*** Input Section Begins ***
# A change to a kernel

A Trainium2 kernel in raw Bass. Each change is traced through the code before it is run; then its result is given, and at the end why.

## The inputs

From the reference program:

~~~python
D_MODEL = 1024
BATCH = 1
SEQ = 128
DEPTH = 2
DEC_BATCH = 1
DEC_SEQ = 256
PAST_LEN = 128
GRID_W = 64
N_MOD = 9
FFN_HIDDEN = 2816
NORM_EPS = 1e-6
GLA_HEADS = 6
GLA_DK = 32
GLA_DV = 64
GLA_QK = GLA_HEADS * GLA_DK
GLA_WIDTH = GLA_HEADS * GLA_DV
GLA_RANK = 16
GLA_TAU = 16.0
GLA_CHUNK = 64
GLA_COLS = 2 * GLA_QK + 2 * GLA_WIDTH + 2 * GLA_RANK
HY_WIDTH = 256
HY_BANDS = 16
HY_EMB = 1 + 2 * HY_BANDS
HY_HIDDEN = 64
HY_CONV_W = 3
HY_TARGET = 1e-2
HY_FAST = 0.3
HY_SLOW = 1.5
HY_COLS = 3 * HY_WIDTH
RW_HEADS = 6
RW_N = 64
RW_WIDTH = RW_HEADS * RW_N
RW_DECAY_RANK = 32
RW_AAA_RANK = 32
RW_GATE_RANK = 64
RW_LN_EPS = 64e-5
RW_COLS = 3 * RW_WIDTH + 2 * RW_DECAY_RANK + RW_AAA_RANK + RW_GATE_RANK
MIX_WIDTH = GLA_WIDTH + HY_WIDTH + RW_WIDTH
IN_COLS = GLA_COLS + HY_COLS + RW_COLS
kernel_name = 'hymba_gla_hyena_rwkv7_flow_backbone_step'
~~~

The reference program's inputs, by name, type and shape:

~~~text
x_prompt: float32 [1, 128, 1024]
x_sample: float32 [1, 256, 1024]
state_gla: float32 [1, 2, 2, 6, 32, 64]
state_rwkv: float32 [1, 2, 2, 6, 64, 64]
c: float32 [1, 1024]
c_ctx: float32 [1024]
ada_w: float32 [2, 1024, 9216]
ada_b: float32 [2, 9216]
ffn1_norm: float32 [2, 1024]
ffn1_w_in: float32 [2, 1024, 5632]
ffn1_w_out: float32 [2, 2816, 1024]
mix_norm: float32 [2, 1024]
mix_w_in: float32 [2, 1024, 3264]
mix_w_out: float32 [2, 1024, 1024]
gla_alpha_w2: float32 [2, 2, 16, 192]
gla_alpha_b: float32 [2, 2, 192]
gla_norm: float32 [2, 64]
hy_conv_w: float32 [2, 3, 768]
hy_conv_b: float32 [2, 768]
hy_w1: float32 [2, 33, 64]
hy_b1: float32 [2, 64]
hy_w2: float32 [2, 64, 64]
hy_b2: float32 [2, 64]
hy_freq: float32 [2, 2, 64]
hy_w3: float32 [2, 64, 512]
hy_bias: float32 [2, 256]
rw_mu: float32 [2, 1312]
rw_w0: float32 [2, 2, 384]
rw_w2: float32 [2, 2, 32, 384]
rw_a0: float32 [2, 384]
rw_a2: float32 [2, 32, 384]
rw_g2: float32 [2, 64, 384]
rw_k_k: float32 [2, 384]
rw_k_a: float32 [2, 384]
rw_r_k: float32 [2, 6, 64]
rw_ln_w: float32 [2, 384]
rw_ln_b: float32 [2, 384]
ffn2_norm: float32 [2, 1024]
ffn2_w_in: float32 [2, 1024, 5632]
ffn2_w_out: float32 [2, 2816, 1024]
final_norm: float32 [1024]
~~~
*** Input Section Ends ***
*** Input Section Begins ***
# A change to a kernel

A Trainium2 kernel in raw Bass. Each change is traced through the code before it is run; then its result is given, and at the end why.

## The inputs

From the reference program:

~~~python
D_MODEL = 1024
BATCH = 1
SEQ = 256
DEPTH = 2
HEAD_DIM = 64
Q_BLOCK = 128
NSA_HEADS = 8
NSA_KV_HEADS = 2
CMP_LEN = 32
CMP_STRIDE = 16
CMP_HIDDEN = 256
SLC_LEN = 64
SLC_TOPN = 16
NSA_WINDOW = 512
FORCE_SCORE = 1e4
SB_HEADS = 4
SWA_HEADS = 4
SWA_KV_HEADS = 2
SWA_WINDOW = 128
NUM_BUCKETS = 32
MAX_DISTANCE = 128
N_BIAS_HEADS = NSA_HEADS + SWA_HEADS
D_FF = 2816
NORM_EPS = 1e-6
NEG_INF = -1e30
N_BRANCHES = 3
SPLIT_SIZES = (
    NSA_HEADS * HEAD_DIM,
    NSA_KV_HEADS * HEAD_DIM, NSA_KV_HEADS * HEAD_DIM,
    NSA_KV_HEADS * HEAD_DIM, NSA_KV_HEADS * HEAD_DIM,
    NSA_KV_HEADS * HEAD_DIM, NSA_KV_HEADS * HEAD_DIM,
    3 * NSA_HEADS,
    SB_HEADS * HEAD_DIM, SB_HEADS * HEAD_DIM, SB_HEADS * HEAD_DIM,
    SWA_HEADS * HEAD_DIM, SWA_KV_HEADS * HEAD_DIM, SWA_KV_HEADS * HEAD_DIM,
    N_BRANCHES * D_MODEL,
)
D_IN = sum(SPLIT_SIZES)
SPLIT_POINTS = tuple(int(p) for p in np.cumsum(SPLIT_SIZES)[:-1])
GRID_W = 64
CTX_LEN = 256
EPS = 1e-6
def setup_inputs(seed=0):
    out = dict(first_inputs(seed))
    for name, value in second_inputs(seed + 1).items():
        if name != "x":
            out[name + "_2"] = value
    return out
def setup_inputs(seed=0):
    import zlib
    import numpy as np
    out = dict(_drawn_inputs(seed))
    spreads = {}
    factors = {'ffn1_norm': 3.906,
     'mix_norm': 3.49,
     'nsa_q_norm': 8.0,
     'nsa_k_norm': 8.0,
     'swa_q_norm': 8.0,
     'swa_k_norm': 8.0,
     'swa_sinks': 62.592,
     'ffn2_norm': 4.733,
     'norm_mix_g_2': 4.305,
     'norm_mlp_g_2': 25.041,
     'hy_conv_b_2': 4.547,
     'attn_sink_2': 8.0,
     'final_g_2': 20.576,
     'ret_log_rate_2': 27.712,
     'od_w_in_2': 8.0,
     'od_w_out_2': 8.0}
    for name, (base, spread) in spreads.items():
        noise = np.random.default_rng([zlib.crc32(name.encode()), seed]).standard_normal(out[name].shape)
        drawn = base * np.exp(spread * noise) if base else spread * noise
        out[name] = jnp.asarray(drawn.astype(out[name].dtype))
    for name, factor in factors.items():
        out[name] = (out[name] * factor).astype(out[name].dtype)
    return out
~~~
*** Input Section Ends ***
*** Input Section Begins ***
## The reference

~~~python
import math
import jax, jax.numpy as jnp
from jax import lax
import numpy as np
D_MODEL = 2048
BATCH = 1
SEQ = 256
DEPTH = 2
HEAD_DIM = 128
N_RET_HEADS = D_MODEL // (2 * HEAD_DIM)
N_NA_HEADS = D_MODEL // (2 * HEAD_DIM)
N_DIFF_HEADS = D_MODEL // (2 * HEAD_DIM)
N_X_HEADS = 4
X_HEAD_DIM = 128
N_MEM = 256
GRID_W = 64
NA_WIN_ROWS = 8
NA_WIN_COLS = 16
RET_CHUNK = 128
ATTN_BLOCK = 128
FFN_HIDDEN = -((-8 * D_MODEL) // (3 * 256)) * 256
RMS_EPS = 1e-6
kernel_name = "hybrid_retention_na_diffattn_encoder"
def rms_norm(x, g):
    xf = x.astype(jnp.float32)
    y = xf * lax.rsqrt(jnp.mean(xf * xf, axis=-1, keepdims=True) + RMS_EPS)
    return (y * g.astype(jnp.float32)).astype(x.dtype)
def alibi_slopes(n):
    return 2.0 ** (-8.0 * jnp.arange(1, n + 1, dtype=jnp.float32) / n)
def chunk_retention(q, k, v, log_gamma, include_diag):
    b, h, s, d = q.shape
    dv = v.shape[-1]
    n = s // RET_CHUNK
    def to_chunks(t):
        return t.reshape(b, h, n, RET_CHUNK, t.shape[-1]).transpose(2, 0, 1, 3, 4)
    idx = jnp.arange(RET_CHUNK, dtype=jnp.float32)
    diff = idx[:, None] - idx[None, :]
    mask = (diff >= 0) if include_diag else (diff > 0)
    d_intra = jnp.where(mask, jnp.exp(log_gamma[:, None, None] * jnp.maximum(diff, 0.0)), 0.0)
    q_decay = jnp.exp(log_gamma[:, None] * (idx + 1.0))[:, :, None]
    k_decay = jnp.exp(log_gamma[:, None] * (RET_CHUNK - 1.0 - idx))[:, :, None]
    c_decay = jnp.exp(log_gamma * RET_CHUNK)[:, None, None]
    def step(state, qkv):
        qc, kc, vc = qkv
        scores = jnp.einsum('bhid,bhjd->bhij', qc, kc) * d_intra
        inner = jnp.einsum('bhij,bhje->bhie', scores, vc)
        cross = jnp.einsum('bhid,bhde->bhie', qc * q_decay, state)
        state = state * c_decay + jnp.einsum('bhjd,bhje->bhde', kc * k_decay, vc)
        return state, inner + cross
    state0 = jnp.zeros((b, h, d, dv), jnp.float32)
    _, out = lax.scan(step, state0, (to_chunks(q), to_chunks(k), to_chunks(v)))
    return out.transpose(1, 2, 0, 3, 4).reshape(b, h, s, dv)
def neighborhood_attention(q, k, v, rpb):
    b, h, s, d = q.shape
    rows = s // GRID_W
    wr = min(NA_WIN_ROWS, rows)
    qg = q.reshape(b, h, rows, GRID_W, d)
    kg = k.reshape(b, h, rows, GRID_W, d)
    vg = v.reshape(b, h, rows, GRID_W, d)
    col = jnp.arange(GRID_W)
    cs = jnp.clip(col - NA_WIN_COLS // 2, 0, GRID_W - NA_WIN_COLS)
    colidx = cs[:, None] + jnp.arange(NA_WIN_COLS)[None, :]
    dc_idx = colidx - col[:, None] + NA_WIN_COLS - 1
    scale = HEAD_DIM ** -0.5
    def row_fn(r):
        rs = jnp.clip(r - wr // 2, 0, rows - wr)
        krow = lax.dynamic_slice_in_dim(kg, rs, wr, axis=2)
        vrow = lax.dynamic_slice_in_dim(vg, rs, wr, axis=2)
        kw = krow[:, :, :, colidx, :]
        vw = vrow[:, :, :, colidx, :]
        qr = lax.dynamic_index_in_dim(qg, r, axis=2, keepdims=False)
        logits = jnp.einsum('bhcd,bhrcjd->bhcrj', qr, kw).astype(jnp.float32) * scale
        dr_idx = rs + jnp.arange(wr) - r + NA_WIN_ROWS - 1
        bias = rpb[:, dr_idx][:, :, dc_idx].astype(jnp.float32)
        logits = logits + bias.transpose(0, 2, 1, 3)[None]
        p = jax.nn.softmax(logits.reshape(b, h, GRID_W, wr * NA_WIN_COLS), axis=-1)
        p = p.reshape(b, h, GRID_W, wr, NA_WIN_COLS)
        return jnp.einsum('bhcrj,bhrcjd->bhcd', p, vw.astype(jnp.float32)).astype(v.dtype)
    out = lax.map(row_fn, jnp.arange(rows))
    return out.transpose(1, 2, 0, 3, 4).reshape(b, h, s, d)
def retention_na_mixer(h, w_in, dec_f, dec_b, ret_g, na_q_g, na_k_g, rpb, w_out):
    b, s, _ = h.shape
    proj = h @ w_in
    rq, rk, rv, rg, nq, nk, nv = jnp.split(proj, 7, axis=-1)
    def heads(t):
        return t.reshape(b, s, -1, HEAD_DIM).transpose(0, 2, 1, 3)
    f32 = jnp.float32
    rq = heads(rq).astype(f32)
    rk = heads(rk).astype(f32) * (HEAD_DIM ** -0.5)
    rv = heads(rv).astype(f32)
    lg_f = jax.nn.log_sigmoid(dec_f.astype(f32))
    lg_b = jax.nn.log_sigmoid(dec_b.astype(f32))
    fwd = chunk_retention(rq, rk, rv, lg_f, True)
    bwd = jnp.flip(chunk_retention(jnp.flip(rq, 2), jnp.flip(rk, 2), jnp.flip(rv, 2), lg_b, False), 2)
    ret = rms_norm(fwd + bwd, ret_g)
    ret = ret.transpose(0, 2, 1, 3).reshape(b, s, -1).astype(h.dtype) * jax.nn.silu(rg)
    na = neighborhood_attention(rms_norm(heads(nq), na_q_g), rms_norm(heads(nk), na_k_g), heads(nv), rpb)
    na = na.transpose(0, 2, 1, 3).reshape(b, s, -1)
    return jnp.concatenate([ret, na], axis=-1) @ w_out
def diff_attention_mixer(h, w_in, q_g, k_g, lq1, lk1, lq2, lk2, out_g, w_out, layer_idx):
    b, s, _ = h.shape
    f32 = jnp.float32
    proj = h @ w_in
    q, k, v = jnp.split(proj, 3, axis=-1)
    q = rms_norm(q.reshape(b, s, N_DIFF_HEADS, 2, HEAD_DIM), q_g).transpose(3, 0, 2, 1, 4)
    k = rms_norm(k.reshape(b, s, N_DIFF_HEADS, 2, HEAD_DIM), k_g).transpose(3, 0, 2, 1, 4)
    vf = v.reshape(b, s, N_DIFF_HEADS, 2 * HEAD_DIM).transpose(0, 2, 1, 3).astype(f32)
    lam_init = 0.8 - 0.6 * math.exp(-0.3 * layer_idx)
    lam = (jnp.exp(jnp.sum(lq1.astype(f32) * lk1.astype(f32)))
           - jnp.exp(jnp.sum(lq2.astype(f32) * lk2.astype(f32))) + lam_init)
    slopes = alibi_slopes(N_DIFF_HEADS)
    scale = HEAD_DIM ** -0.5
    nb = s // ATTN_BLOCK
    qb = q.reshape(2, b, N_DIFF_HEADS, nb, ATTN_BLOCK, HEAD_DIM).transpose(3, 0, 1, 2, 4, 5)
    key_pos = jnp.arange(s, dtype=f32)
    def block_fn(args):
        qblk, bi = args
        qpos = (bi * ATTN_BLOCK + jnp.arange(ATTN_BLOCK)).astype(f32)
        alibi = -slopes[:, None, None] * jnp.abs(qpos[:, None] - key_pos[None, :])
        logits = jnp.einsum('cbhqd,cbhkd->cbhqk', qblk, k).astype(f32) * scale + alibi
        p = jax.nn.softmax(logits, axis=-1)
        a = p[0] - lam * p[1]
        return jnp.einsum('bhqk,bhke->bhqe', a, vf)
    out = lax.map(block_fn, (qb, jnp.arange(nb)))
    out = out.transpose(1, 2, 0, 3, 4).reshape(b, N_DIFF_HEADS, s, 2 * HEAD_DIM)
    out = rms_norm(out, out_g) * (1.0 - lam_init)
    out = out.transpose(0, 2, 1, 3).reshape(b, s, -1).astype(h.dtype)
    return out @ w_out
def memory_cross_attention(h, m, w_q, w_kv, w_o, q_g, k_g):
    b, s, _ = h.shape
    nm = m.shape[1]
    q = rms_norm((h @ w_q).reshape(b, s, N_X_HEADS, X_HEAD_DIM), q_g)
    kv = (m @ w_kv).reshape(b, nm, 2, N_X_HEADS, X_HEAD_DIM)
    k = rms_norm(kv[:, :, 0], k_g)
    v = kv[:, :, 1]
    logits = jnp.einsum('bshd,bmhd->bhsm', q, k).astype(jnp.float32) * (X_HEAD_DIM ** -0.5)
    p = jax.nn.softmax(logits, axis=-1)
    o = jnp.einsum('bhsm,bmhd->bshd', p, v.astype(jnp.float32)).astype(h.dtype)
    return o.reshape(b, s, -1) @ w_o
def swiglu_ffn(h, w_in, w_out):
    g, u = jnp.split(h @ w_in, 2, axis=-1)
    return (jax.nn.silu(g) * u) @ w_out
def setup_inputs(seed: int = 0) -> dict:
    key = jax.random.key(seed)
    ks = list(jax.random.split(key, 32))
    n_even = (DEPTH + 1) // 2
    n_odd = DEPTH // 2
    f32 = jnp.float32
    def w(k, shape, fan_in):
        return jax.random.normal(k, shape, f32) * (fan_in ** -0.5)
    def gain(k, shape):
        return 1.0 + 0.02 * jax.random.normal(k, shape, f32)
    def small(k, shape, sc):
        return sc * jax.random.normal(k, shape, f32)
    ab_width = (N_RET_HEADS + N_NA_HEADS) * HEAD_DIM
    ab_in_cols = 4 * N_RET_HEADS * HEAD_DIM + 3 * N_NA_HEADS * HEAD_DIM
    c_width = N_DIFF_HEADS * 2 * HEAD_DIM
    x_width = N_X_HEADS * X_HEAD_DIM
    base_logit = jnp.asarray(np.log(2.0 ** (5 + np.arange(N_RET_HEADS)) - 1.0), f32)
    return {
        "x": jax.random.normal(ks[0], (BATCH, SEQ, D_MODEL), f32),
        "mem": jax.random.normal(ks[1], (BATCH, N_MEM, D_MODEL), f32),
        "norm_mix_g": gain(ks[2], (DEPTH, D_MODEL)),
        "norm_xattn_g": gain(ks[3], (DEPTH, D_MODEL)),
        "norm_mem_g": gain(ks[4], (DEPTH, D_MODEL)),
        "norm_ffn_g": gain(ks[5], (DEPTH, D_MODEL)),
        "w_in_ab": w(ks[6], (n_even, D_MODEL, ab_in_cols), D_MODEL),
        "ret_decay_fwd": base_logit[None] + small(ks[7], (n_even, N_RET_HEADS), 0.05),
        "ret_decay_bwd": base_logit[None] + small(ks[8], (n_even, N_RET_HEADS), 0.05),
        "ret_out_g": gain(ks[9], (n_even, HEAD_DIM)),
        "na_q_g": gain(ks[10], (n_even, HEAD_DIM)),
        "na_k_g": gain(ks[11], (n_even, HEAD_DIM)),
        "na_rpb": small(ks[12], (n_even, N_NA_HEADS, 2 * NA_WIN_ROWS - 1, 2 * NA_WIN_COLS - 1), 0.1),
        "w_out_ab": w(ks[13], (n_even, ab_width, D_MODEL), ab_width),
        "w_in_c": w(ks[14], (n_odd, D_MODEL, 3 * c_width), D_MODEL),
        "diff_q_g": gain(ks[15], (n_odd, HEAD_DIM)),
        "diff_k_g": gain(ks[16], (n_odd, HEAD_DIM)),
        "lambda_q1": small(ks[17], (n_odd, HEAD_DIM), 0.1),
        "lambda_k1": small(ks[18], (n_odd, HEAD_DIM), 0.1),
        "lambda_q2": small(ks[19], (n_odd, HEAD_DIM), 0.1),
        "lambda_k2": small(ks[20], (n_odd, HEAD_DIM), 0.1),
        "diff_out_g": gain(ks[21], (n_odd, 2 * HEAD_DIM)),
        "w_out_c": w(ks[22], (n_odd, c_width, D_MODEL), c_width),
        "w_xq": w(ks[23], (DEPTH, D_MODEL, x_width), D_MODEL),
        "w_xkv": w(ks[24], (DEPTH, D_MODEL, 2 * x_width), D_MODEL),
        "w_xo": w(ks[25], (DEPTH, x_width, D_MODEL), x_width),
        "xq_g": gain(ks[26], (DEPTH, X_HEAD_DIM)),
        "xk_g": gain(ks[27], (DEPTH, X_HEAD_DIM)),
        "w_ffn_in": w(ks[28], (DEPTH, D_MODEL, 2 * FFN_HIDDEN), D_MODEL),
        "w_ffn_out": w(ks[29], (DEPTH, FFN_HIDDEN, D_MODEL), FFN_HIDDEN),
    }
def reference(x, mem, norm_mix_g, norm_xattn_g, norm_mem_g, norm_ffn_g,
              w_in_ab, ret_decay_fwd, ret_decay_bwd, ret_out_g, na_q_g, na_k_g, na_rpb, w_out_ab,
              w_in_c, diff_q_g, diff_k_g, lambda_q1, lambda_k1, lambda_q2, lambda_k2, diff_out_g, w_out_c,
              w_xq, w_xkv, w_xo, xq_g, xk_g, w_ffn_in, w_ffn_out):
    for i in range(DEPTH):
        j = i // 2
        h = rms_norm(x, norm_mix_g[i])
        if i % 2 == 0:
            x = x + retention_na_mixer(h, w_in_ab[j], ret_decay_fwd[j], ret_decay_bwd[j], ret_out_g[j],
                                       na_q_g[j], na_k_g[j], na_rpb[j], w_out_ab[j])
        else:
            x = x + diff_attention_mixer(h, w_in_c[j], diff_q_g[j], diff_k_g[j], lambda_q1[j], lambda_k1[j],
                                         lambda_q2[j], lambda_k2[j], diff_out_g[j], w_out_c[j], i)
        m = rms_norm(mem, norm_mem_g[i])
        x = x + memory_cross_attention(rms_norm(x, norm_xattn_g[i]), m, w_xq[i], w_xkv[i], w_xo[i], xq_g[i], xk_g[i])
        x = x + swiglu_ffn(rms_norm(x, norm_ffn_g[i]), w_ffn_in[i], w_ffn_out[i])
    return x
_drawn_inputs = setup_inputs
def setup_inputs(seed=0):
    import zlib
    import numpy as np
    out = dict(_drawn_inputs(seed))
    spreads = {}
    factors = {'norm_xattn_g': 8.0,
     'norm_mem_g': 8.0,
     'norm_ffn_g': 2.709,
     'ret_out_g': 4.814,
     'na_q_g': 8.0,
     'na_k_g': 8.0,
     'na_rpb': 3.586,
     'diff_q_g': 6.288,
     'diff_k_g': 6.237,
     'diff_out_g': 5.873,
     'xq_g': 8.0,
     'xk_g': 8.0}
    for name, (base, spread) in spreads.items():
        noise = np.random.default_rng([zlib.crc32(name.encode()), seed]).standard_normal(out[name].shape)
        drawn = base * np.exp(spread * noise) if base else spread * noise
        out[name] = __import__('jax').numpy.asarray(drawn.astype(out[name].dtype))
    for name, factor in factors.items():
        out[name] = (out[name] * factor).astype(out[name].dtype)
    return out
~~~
*** Input Section Ends ***
» **Try it**
Search each line of the entries for the string "arange", then say how many lines have it. Reply with the number only.

» **Task solution**
10